Recorded data:

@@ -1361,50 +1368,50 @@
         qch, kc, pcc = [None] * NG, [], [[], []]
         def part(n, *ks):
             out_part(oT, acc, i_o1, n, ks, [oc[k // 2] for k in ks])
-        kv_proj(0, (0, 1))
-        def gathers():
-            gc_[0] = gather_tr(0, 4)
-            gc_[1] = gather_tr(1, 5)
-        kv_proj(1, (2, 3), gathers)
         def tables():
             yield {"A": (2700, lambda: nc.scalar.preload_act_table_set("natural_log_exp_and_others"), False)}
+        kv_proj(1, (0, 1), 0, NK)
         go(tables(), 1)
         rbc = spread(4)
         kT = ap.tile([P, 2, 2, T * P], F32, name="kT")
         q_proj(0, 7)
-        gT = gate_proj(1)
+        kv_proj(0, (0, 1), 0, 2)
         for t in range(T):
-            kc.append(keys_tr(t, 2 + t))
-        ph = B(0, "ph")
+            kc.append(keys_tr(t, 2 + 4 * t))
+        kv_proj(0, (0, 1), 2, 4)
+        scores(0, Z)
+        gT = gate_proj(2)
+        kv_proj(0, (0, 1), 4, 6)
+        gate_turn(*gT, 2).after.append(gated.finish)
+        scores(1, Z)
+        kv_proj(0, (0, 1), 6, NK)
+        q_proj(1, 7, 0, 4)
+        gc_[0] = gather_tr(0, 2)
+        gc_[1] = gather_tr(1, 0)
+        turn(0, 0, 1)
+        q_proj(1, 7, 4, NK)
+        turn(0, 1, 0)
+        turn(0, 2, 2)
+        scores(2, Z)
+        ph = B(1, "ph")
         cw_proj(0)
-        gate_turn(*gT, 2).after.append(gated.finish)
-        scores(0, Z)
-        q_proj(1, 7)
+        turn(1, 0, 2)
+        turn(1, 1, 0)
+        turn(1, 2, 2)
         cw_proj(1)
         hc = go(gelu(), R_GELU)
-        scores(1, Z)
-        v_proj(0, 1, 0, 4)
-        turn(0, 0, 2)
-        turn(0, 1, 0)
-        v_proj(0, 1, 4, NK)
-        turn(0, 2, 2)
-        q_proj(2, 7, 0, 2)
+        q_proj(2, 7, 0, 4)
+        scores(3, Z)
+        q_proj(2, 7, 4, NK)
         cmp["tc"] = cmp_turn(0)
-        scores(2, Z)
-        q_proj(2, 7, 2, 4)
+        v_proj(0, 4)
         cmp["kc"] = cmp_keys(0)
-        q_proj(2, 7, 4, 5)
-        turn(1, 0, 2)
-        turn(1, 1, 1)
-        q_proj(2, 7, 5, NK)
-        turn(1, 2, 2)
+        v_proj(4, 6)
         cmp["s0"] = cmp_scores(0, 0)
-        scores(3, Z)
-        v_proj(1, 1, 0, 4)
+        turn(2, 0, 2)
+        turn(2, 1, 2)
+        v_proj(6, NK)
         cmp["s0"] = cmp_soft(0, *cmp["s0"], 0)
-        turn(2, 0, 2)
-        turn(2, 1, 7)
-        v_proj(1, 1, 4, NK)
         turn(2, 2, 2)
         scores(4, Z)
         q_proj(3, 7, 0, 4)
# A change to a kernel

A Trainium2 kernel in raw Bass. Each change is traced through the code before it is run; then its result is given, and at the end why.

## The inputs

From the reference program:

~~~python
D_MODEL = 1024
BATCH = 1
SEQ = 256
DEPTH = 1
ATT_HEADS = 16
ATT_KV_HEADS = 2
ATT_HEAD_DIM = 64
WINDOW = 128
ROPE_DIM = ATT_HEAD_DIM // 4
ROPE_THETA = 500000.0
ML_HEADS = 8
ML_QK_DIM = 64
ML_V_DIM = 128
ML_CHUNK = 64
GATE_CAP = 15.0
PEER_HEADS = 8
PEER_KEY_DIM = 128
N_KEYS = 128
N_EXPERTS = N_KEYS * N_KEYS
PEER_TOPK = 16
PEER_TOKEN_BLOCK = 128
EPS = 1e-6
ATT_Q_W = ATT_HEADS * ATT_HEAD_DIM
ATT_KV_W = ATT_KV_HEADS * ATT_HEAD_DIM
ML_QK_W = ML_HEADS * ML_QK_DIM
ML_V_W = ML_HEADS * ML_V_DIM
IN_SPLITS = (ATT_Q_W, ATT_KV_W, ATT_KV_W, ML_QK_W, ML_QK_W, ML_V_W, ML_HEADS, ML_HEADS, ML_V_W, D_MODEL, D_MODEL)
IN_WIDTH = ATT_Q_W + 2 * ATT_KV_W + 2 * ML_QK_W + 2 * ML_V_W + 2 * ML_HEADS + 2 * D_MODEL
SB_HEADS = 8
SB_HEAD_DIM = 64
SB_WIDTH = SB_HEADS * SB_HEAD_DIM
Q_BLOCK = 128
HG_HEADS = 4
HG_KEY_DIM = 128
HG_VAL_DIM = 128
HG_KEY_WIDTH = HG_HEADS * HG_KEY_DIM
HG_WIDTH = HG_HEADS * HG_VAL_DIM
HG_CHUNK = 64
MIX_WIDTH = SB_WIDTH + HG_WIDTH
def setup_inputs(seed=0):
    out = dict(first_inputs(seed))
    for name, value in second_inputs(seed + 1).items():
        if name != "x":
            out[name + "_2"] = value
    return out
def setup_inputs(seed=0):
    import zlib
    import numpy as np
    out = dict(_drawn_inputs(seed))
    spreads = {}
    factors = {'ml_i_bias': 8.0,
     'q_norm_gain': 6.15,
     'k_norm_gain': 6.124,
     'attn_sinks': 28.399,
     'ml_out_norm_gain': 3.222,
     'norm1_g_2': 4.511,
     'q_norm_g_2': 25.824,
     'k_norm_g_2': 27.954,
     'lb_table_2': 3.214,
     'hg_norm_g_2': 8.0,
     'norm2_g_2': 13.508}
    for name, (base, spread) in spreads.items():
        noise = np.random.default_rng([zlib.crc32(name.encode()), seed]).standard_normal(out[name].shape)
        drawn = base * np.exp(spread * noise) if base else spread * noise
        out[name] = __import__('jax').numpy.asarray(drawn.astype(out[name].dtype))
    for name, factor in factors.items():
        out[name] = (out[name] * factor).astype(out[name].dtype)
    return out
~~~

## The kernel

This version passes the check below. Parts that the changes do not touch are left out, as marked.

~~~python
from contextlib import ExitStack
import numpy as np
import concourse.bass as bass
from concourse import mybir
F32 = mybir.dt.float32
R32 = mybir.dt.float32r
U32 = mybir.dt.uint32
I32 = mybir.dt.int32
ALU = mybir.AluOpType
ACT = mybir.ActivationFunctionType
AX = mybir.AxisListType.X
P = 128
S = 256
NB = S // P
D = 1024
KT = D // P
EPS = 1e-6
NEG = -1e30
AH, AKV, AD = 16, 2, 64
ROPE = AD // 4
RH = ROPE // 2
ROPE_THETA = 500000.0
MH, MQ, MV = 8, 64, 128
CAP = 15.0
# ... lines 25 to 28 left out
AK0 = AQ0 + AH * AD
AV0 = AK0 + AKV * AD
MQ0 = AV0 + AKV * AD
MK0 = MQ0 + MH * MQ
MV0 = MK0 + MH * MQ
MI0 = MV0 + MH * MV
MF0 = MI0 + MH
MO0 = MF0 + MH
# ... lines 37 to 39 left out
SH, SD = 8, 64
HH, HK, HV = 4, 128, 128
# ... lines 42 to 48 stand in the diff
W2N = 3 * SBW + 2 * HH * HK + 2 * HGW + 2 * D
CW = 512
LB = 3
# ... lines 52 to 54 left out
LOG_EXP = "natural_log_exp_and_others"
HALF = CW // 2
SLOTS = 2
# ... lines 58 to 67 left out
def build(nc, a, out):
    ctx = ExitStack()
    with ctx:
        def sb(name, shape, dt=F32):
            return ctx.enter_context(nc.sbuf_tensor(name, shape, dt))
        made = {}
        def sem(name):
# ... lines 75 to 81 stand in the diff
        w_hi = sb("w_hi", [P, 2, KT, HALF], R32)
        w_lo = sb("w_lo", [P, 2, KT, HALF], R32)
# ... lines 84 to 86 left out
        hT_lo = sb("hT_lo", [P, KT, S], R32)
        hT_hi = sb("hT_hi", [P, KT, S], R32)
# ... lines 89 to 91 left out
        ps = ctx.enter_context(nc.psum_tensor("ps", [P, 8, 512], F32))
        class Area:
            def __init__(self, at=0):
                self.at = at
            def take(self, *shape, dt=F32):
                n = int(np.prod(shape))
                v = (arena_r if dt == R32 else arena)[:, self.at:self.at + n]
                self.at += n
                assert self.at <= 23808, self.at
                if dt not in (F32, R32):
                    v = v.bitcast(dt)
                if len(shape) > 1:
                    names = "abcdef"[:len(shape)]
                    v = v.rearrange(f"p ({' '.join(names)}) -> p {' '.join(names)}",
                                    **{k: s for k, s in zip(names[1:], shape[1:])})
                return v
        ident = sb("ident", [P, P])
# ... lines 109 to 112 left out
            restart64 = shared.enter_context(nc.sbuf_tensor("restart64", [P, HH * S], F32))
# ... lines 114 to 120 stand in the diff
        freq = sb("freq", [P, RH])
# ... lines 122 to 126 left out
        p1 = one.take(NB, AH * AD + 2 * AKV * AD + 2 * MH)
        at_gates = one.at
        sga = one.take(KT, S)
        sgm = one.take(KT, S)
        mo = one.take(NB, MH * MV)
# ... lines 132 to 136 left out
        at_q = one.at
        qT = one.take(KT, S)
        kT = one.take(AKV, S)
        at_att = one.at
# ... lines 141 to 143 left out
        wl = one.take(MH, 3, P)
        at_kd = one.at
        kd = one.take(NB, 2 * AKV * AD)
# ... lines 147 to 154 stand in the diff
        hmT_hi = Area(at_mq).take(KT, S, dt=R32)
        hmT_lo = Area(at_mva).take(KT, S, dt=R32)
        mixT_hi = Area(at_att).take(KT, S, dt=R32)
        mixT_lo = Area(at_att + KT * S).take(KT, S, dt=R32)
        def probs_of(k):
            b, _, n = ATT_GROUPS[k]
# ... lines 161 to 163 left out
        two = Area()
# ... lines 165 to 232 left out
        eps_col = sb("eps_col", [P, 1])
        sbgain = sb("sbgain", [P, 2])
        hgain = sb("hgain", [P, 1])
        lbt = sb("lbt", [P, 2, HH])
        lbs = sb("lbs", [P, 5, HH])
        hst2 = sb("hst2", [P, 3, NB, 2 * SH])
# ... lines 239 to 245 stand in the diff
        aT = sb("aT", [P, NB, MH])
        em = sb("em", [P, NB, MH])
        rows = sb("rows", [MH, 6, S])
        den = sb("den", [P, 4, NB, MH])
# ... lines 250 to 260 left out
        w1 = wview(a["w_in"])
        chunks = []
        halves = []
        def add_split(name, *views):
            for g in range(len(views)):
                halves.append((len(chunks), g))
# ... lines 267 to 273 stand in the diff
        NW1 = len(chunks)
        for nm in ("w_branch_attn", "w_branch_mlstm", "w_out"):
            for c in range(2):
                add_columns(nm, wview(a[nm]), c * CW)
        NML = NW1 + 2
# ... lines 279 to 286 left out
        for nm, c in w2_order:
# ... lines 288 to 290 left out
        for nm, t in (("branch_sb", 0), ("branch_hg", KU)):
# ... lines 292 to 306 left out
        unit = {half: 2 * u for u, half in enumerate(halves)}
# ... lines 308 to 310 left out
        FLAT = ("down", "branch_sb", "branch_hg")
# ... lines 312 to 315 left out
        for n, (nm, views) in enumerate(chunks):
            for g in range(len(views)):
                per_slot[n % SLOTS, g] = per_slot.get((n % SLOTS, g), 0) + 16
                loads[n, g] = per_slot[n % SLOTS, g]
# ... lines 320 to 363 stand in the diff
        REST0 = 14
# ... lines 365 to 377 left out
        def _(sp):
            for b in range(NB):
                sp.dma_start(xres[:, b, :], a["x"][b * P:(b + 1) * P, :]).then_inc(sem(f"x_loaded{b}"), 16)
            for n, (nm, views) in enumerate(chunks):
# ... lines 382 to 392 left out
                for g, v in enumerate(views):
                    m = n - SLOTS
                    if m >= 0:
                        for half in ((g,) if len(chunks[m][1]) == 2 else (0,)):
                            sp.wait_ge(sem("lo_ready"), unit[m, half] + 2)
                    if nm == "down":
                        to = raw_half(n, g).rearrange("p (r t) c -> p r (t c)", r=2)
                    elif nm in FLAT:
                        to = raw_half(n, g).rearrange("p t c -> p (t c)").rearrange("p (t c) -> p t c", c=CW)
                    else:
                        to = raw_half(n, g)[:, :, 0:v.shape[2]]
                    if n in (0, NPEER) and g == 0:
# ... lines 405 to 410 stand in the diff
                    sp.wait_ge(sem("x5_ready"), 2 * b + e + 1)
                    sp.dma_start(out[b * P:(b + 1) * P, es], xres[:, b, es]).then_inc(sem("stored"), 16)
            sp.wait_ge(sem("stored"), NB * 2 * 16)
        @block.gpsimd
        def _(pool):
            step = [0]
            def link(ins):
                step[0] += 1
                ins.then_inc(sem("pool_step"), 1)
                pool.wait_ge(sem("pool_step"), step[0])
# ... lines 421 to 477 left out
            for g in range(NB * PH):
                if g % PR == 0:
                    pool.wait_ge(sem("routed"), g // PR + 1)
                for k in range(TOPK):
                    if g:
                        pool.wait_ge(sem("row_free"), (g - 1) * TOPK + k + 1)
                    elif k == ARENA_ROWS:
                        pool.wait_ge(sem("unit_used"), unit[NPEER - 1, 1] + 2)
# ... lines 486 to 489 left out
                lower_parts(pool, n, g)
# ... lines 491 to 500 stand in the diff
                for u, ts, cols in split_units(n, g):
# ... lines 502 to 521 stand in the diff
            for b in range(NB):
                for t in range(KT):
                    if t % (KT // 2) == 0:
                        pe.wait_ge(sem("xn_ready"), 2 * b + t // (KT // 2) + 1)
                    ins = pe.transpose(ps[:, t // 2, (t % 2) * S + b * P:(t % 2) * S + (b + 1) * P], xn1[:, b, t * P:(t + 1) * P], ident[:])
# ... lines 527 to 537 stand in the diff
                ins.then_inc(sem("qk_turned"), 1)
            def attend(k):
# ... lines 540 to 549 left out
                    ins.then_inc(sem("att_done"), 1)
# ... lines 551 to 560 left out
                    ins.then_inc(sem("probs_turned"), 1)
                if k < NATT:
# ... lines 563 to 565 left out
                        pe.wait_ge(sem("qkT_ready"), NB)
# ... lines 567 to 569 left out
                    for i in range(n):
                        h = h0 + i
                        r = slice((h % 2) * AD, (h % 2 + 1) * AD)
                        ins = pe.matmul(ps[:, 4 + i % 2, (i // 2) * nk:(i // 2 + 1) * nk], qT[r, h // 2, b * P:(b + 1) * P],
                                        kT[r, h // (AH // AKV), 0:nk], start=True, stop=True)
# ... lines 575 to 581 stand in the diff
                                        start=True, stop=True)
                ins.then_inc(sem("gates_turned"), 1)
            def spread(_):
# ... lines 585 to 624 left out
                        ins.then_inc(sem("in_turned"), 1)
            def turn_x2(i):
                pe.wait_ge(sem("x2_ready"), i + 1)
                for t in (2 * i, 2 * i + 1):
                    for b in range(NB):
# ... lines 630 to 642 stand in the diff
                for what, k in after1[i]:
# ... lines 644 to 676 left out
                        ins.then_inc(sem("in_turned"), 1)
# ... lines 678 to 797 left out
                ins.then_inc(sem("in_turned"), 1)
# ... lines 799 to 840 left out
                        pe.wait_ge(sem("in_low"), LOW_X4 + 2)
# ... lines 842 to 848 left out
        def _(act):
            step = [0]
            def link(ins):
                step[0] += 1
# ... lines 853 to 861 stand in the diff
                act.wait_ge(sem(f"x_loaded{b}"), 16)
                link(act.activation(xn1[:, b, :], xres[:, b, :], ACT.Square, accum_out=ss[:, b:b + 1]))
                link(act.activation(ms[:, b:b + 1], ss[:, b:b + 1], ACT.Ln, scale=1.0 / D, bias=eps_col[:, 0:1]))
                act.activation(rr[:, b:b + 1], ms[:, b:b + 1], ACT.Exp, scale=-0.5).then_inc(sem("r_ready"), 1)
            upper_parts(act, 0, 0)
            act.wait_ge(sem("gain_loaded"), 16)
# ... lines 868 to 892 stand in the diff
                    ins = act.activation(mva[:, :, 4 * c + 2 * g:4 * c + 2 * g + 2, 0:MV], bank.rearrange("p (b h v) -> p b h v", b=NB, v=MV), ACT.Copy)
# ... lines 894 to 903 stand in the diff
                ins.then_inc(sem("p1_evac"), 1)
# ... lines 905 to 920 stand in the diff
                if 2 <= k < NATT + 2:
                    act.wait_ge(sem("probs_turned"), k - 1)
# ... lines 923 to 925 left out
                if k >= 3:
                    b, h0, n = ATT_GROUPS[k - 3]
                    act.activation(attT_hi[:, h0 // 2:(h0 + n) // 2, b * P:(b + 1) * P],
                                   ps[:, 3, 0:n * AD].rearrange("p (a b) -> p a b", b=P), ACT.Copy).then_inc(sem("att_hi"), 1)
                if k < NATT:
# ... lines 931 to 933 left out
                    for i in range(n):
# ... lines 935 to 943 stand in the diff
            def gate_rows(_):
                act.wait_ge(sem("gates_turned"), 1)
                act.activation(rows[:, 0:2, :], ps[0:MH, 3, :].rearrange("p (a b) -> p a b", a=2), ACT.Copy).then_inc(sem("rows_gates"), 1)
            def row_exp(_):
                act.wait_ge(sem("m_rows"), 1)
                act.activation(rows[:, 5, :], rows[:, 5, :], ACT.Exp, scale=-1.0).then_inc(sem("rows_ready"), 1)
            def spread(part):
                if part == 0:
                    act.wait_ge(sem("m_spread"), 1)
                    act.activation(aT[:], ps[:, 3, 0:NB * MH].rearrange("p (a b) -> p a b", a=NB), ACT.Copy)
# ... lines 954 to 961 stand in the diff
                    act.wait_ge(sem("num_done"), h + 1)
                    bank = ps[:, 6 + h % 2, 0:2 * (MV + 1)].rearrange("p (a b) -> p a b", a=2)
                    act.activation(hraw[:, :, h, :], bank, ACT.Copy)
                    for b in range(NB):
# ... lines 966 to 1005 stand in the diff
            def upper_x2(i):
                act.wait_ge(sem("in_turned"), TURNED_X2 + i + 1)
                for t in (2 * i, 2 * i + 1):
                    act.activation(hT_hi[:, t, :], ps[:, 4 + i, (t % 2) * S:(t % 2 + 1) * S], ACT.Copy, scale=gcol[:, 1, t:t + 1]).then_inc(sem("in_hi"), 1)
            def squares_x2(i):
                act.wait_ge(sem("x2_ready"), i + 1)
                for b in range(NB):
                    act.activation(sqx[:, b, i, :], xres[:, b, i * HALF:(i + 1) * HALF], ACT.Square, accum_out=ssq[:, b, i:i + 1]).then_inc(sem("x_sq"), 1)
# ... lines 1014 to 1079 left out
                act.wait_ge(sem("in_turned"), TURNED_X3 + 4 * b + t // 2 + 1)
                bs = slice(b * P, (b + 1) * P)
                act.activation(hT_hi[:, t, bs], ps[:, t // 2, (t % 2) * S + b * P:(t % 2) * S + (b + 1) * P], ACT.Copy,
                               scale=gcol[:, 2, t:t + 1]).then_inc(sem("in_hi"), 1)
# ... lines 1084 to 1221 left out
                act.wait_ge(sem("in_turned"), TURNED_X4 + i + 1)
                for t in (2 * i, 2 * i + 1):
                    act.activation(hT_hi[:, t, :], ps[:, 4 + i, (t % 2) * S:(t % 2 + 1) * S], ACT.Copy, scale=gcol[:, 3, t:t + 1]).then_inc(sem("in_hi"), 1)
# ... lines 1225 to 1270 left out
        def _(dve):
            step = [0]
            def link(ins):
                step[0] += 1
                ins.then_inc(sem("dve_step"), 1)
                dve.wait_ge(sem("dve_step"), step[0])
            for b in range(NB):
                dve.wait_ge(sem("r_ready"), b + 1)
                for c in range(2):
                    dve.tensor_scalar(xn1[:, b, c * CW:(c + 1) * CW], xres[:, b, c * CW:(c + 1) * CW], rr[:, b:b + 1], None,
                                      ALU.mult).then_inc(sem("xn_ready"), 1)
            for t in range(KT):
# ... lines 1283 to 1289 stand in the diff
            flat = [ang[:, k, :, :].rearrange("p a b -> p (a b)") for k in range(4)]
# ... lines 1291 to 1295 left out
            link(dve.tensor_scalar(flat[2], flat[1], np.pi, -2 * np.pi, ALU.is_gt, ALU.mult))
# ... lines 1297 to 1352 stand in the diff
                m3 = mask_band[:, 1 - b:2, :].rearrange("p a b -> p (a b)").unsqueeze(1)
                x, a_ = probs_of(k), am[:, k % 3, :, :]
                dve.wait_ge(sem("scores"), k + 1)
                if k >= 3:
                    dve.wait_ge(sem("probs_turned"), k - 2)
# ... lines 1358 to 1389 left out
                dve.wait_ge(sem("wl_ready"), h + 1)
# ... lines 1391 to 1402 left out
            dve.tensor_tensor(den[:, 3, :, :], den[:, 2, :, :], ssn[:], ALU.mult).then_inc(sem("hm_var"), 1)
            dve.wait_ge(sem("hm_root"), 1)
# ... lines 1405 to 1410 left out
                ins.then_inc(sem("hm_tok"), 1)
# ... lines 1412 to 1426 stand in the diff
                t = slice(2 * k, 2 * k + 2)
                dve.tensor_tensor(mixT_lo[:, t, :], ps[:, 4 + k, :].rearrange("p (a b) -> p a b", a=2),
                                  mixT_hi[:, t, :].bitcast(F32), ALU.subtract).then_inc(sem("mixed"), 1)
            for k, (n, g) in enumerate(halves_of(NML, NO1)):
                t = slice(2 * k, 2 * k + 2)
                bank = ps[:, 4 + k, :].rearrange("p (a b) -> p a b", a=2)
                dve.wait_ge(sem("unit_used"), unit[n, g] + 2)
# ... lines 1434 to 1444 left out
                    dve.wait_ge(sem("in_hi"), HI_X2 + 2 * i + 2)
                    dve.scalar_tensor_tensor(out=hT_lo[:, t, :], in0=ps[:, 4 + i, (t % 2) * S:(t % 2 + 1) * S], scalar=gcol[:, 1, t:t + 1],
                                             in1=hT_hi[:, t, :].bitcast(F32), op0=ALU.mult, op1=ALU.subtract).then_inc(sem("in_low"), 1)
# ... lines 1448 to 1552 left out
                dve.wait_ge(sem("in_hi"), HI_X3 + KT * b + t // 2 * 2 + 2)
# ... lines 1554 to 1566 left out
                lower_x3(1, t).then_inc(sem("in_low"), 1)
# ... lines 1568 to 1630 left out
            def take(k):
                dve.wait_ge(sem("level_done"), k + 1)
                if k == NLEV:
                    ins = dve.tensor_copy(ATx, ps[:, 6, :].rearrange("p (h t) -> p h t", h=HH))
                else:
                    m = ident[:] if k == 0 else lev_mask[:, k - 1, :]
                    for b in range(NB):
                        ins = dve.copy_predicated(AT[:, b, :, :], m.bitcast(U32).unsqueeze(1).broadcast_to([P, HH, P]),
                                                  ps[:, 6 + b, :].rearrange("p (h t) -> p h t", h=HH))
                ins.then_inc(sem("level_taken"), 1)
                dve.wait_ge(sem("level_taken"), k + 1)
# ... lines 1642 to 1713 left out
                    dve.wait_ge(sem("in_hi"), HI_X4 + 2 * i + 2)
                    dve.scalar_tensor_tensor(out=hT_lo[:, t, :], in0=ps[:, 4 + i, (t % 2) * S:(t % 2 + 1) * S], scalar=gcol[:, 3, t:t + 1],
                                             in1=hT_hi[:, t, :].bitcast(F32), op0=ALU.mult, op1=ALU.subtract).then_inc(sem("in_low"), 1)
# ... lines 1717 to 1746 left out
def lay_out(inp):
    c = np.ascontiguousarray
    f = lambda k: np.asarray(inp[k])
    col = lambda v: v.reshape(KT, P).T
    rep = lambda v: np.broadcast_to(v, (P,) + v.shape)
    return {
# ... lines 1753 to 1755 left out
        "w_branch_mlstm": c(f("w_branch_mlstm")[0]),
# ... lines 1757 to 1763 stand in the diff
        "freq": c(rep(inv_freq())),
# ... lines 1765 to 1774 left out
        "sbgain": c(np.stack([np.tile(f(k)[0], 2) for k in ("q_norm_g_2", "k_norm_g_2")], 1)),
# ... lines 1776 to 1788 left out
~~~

#### [Exercise directions]
Exactly how many lines in the data above hold "tile"? State that number only.

#### [Exercise solution]
2